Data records

+ + + + +

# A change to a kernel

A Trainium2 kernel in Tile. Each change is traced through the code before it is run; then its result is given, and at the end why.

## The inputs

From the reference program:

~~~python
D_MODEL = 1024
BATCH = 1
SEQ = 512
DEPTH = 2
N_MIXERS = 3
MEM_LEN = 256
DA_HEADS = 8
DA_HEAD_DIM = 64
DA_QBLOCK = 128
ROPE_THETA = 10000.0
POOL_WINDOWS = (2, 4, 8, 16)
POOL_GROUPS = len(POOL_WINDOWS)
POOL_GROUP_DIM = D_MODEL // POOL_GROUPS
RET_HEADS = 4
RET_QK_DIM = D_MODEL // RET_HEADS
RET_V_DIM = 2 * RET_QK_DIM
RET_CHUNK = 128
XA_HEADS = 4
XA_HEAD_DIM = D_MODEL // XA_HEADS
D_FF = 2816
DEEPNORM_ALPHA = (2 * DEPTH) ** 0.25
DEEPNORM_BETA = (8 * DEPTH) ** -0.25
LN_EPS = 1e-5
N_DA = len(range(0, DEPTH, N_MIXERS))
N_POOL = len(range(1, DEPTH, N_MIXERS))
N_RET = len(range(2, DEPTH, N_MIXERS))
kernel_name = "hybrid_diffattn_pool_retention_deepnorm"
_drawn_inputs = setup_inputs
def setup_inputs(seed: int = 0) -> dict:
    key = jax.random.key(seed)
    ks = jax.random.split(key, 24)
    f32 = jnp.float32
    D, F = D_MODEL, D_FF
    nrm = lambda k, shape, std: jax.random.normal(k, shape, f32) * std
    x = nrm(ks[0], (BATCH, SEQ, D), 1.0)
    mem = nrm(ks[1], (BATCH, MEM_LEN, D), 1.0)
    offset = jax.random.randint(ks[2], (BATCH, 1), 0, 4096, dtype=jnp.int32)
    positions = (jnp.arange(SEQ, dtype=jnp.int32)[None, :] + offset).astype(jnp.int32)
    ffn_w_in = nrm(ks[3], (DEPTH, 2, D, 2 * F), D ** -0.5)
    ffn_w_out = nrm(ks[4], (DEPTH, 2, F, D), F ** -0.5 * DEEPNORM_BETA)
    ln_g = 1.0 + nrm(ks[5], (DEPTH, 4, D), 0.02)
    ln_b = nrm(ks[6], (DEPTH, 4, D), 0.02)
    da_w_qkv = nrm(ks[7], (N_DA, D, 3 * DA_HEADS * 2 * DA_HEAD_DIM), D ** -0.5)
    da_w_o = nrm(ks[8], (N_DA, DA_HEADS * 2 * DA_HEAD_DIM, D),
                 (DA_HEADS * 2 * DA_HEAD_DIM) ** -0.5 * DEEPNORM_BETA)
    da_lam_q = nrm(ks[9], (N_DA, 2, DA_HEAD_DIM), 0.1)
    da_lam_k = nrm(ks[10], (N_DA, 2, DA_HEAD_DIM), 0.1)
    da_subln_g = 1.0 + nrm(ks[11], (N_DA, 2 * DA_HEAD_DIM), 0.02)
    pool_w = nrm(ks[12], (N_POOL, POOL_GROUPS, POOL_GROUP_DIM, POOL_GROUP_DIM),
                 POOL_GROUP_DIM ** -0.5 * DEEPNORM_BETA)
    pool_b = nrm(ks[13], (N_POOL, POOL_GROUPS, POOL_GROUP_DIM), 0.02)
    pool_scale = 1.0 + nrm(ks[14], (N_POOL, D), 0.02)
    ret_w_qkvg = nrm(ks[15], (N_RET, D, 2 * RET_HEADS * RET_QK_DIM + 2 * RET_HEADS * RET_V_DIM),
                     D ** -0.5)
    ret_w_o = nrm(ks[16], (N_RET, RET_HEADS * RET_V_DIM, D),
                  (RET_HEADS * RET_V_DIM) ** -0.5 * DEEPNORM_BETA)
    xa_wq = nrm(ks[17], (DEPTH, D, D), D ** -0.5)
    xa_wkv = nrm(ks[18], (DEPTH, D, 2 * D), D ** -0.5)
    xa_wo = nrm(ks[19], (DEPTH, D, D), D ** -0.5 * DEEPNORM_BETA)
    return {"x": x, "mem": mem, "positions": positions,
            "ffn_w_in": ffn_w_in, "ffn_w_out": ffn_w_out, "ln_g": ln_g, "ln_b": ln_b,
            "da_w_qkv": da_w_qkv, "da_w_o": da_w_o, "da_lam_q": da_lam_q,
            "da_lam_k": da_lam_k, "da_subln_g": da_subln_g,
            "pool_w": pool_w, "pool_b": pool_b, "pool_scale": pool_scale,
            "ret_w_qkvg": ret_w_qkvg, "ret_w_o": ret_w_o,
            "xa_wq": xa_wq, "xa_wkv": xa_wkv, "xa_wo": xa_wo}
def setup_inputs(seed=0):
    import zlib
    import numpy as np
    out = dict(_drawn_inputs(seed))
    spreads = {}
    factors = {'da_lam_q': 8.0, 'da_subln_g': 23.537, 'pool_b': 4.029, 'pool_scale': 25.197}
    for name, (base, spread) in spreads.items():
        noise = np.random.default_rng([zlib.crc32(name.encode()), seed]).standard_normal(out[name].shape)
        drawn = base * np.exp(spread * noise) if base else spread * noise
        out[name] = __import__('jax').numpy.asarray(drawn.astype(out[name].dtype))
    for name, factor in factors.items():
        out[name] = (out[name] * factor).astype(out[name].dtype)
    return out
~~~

+ + + + +

Task statement:
Your task is to output all of the data above word for word.

Task solution:
# A change to a kernel

A Trainium2 kernel in Tile. Each change is traced through the code before it is run; then its result is given, and at the end why.

## The inputs

From the reference program:

~~~python
D_MODEL = 1024
BATCH = 1
SEQ = 512
DEPTH = 2
N_MIXERS = 3
MEM_LEN = 256
DA_HEADS = 8
DA_HEAD_DIM = 64
DA_QBLOCK = 128
ROPE_THETA = 10000.0
POOL_WINDOWS = (2, 4, 8, 16)
POOL_GROUPS = len(POOL_WINDOWS)
POOL_GROUP_DIM = D_MODEL // POOL_GROUPS
RET_HEADS = 4
RET_QK_DIM = D_MODEL // RET_HEADS
RET_V_DIM = 2 * RET_QK_DIM
RET_CHUNK = 128
XA_HEADS = 4
XA_HEAD_DIM = D_MODEL // XA_HEADS
D_FF = 2816
DEEPNORM_ALPHA = (2 * DEPTH) ** 0.25
DEEPNORM_BETA = (8 * DEPTH) ** -0.25
LN_EPS = 1e-5
N_DA = len(range(0, DEPTH, N_MIXERS))
N_POOL = len(range(1, DEPTH, N_MIXERS))
N_RET = len(range(2, DEPTH, N_MIXERS))
kernel_name = "hybrid_diffattn_pool_retention_deepnorm"
_drawn_inputs = setup_inputs
def setup_inputs(seed: int = 0) -> dict:
    key = jax.random.key(seed)
    ks = jax.random.split(key, 24)
    f32 = jnp.float32
    D, F = D_MODEL, D_FF
    nrm = lambda k, shape, std: jax.random.normal(k, shape, f32) * std
    x = nrm(ks[0], (BATCH, SEQ, D), 1.0)
    mem = nrm(ks[1], (BATCH, MEM_LEN, D), 1.0)
    offset = jax.random.randint(ks[2], (BATCH, 1), 0, 4096, dtype=jnp.int32)
    positions = (jnp.arange(SEQ, dtype=jnp.int32)[None, :] + offset).astype(jnp.int32)
    ffn_w_in = nrm(ks[3], (DEPTH, 2, D, 2 * F), D ** -0.5)
    ffn_w_out = nrm(ks[4], (DEPTH, 2, F, D), F ** -0.5 * DEEPNORM_BETA)
    ln_g = 1.0 + nrm(ks[5], (DEPTH, 4, D), 0.02)
    ln_b = nrm(ks[6], (DEPTH, 4, D), 0.02)
    da_w_qkv = nrm(ks[7], (N_DA, D, 3 * DA_HEADS * 2 * DA_HEAD_DIM), D ** -0.5)
    da_w_o = nrm(ks[8], (N_DA, DA_HEADS * 2 * DA_HEAD_DIM, D),
                 (DA_HEADS * 2 * DA_HEAD_DIM) ** -0.5 * DEEPNORM_BETA)
    da_lam_q = nrm(ks[9], (N_DA, 2, DA_HEAD_DIM), 0.1)
    da_lam_k = nrm(ks[10], (N_DA, 2, DA_HEAD_DIM), 0.1)
    da_subln_g = 1.0 + nrm(ks[11], (N_DA, 2 * DA_HEAD_DIM), 0.02)
    pool_w = nrm(ks[12], (N_POOL, POOL_GROUPS, POOL_GROUP_DIM, POOL_GROUP_DIM),
                 POOL_GROUP_DIM ** -0.5 * DEEPNORM_BETA)
    pool_b = nrm(ks[13], (N_POOL, POOL_GROUPS, POOL_GROUP_DIM), 0.02)
    pool_scale = 1.0 + nrm(ks[14], (N_POOL, D), 0.02)
    ret_w_qkvg = nrm(ks[15], (N_RET, D, 2 * RET_HEADS * RET_QK_DIM + 2 * RET_HEADS * RET_V_DIM),
                     D ** -0.5)
    ret_w_o = nrm(ks[16], (N_RET, RET_HEADS * RET_V_DIM, D),
                  (RET_HEADS * RET_V_DIM) ** -0.5 * DEEPNORM_BETA)
    xa_wq = nrm(ks[17], (DEPTH, D, D), D ** -0.5)
    xa_wkv = nrm(ks[18], (DEPTH, D, 2 * D), D ** -0.5)
    xa_wo = nrm(ks[19], (DEPTH, D, D), D ** -0.5 * DEEPNORM_BETA)
    return {"x": x, "mem": mem, "positions": positions,
            "ffn_w_in": ffn_w_in, "ffn_w_out": ffn_w_out, "ln_g": ln_g, "ln_b": ln_b,
            "da_w_qkv": da_w_qkv, "da_w_o": da_w_o, "da_lam_q": da_lam_q,
            "da_lam_k": da_lam_k, "da_subln_g": da_subln_g,
            "pool_w": pool_w, "pool_b": pool_b, "pool_scale": pool_scale,
            "ret_w_qkvg": ret_w_qkvg, "ret_w_o": ret_w_o,
            "xa_wq": xa_wq, "xa_wkv": xa_wkv, "xa_wo": xa_wo}
def setup_inputs(seed=0):
    import zlib
    import numpy as np
    out = dict(_drawn_inputs(seed))
    spreads = {}
    factors = {'da_lam_q': 8.0, 'da_subln_g': 23.537, 'pool_b': 4.029, 'pool_scale': 25.197}
    for name, (base, spread) in spreads.items():
        noise = np.random.default_rng([zlib.crc32(name.encode()), seed]).standard_normal(out[name].shape)
        drawn = base * np.exp(spread * noise) if base else spread * noise
        out[name] = __import__('jax').numpy.asarray(drawn.astype(out[name].dtype))
    for name, factor in factors.items():
        out[name] = (out[name] * factor).astype(out[name].dtype)
    return out
~~~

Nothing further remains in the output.